*** Opening THE DATA ***
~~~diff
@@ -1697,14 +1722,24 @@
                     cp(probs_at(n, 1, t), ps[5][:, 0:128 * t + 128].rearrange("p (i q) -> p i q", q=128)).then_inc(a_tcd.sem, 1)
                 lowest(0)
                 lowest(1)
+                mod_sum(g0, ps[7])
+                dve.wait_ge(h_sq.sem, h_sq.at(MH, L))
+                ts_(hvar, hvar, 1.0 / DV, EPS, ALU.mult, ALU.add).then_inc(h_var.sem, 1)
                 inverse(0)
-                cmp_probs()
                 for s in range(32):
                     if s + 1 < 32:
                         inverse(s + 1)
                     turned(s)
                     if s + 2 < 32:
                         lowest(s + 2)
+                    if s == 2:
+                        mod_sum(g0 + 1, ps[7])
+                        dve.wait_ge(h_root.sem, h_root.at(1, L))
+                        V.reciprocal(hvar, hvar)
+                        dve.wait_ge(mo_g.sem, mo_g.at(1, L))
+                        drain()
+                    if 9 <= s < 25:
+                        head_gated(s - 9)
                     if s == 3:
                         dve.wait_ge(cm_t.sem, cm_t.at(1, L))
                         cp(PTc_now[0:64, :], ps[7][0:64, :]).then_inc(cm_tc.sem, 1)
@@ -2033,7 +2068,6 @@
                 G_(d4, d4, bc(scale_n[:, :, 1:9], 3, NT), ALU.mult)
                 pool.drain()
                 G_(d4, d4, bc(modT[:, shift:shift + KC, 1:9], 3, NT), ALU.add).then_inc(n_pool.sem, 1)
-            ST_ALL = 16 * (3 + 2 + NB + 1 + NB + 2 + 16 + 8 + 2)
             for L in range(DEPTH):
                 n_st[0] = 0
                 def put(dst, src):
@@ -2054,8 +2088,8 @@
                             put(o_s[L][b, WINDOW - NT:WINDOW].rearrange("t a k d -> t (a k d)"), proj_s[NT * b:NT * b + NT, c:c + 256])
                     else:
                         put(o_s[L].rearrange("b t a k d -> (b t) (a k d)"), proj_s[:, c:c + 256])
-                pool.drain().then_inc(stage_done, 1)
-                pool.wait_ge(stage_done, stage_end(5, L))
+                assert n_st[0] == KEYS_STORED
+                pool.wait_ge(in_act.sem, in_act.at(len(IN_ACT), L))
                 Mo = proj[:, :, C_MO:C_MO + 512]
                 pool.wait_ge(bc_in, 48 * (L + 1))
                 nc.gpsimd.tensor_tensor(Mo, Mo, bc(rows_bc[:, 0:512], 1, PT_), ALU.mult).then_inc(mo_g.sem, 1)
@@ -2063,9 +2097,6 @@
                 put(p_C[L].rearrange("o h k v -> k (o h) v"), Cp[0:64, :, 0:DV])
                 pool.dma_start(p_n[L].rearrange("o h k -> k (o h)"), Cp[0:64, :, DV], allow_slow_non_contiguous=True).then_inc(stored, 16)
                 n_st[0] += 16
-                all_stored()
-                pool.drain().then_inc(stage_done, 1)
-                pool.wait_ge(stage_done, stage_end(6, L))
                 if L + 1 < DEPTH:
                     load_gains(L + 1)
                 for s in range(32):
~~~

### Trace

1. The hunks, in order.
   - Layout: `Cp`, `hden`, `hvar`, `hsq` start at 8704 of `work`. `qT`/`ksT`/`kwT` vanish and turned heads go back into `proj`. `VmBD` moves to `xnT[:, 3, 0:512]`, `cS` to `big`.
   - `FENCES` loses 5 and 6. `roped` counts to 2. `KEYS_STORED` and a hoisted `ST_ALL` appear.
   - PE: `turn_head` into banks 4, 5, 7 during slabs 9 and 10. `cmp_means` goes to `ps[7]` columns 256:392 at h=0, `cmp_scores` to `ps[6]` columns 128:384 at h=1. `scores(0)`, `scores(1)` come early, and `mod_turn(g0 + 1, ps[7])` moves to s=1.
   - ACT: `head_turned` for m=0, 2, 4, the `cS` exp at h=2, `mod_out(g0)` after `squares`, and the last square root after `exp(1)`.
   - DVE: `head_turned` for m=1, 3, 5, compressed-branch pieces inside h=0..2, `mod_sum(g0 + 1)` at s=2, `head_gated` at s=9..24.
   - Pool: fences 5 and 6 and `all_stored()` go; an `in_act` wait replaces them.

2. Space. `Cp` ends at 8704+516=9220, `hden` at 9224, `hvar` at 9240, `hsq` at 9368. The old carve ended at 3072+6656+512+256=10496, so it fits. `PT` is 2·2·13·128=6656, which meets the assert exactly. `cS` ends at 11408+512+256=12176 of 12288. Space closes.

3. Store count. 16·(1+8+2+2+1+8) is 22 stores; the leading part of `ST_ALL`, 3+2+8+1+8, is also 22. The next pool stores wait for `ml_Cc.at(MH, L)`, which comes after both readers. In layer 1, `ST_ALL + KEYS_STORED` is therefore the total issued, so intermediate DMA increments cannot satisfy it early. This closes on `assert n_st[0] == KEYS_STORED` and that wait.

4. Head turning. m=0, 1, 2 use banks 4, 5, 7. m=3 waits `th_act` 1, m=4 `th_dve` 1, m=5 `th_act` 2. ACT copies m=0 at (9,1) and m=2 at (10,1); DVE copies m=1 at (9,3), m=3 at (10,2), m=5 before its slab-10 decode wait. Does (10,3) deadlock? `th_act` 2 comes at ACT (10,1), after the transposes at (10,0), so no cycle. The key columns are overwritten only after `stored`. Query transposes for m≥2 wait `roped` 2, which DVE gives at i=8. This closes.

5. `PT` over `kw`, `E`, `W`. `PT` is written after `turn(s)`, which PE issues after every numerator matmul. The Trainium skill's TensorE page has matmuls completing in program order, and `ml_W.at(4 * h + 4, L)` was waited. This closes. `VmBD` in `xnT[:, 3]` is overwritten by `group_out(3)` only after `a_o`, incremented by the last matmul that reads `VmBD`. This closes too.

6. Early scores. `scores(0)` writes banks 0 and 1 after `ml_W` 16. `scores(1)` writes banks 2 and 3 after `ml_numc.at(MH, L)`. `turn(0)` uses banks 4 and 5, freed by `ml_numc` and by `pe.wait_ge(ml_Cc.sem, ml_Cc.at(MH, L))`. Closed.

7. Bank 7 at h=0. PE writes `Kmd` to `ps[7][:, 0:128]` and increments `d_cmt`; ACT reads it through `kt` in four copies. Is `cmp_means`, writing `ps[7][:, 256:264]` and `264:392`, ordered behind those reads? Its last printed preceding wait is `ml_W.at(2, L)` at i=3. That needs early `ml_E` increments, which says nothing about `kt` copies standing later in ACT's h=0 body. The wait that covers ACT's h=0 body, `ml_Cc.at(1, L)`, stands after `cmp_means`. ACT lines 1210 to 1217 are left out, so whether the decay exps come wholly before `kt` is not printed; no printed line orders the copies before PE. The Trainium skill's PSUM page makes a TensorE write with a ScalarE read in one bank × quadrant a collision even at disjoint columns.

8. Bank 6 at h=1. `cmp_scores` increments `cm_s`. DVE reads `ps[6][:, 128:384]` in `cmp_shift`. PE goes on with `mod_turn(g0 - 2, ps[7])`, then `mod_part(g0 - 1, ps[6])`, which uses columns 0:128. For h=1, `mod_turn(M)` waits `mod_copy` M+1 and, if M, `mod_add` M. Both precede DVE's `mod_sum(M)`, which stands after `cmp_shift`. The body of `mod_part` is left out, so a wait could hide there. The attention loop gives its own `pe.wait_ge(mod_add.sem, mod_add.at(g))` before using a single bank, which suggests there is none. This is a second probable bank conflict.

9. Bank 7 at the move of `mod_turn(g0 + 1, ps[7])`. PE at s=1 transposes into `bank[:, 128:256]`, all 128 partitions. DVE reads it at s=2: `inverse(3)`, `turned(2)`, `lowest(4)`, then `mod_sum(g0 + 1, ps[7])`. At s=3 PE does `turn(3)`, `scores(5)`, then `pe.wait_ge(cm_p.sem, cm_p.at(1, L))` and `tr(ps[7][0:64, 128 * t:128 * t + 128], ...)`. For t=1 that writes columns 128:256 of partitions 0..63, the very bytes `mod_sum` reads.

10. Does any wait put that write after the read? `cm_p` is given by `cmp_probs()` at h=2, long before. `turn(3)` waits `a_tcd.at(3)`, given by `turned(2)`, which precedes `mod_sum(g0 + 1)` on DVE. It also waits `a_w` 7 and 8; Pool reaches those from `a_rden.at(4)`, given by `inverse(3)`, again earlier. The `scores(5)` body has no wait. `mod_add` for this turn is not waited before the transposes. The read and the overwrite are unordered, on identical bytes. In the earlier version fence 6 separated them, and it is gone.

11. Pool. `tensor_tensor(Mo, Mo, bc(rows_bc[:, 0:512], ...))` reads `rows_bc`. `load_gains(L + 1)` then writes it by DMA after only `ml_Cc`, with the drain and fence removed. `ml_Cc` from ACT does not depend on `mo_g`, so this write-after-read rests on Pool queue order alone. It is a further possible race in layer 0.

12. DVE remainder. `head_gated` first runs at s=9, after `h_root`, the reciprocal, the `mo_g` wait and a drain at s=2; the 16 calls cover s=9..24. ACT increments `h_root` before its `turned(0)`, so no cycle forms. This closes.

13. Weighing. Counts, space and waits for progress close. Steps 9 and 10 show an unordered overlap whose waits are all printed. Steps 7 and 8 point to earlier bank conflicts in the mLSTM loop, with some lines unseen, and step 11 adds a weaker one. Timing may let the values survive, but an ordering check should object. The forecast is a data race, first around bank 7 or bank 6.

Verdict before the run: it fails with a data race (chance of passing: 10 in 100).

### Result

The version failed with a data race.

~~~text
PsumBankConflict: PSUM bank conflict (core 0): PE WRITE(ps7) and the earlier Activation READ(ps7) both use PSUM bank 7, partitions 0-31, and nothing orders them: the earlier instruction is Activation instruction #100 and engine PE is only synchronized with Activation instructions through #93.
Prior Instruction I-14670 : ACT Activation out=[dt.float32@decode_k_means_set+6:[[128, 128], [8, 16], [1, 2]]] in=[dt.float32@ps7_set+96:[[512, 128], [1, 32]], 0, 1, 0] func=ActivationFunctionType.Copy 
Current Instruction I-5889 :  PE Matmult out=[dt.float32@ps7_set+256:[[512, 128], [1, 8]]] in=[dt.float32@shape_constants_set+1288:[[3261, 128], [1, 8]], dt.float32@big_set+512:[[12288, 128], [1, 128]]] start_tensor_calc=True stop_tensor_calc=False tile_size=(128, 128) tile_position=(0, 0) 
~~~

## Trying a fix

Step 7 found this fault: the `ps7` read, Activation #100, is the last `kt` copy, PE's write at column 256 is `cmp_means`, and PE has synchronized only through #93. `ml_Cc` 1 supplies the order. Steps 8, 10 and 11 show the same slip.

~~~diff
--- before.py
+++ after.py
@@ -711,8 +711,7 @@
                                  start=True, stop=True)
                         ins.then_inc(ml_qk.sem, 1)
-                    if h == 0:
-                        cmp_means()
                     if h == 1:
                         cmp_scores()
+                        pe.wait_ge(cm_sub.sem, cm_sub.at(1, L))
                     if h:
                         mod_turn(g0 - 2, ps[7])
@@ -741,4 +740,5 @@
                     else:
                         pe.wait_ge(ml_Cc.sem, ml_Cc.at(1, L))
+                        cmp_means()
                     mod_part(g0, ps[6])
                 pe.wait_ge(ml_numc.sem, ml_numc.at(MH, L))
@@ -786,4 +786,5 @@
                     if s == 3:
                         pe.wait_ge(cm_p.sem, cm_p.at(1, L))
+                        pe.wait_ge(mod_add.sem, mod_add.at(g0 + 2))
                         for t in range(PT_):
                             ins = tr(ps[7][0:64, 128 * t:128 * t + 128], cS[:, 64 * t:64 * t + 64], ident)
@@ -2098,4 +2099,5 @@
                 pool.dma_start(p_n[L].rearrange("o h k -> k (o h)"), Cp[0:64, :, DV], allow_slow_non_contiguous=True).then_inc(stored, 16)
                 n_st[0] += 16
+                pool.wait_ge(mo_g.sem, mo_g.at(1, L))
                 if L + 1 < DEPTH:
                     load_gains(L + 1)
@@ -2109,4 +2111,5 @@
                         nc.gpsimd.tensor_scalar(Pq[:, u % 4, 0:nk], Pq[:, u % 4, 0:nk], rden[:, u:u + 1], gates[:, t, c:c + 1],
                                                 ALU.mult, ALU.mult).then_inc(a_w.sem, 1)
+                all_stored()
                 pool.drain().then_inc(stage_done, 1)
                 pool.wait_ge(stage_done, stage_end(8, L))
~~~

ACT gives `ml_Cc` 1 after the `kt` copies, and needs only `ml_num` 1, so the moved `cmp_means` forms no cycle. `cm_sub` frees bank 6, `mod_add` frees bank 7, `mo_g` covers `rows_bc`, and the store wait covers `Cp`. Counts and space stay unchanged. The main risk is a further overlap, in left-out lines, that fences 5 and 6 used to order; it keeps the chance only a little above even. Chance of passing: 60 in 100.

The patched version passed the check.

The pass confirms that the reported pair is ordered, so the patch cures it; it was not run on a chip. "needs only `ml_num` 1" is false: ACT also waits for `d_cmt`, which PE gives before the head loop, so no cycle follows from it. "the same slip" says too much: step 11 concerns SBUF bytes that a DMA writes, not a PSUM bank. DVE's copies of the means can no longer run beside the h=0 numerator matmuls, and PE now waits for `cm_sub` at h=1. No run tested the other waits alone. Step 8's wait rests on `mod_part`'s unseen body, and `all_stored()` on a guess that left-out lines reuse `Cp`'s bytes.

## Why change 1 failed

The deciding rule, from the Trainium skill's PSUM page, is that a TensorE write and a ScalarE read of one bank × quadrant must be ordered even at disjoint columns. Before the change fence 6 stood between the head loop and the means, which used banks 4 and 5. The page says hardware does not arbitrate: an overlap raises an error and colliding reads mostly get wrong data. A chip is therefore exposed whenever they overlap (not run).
*** Closing THE DATA ***
Your task is to list each line of the records with the word "hden".

• RESULT:
   - Layout: `Cp`, `hden`, `hvar`, `hsq` start at 8704 of `work`. `qT`/`ksT`/`kwT` vanish and turned heads go back into `proj`. `VmBD` moves to `xnT[:, 3, 0:512]`, `cS` to `big`.
2. Space. `Cp` ends at 8704+516=9220, `hden` at 9224, `hvar` at 9240, `hsq` at 9368. The old carve ended at 3072+6656+512+256=10496, so it fits. `PT` is 2·2·13·128=6656, which meets the assert exactly. `cS` ends at 11408+512+256=12176 of 12288. Space closes.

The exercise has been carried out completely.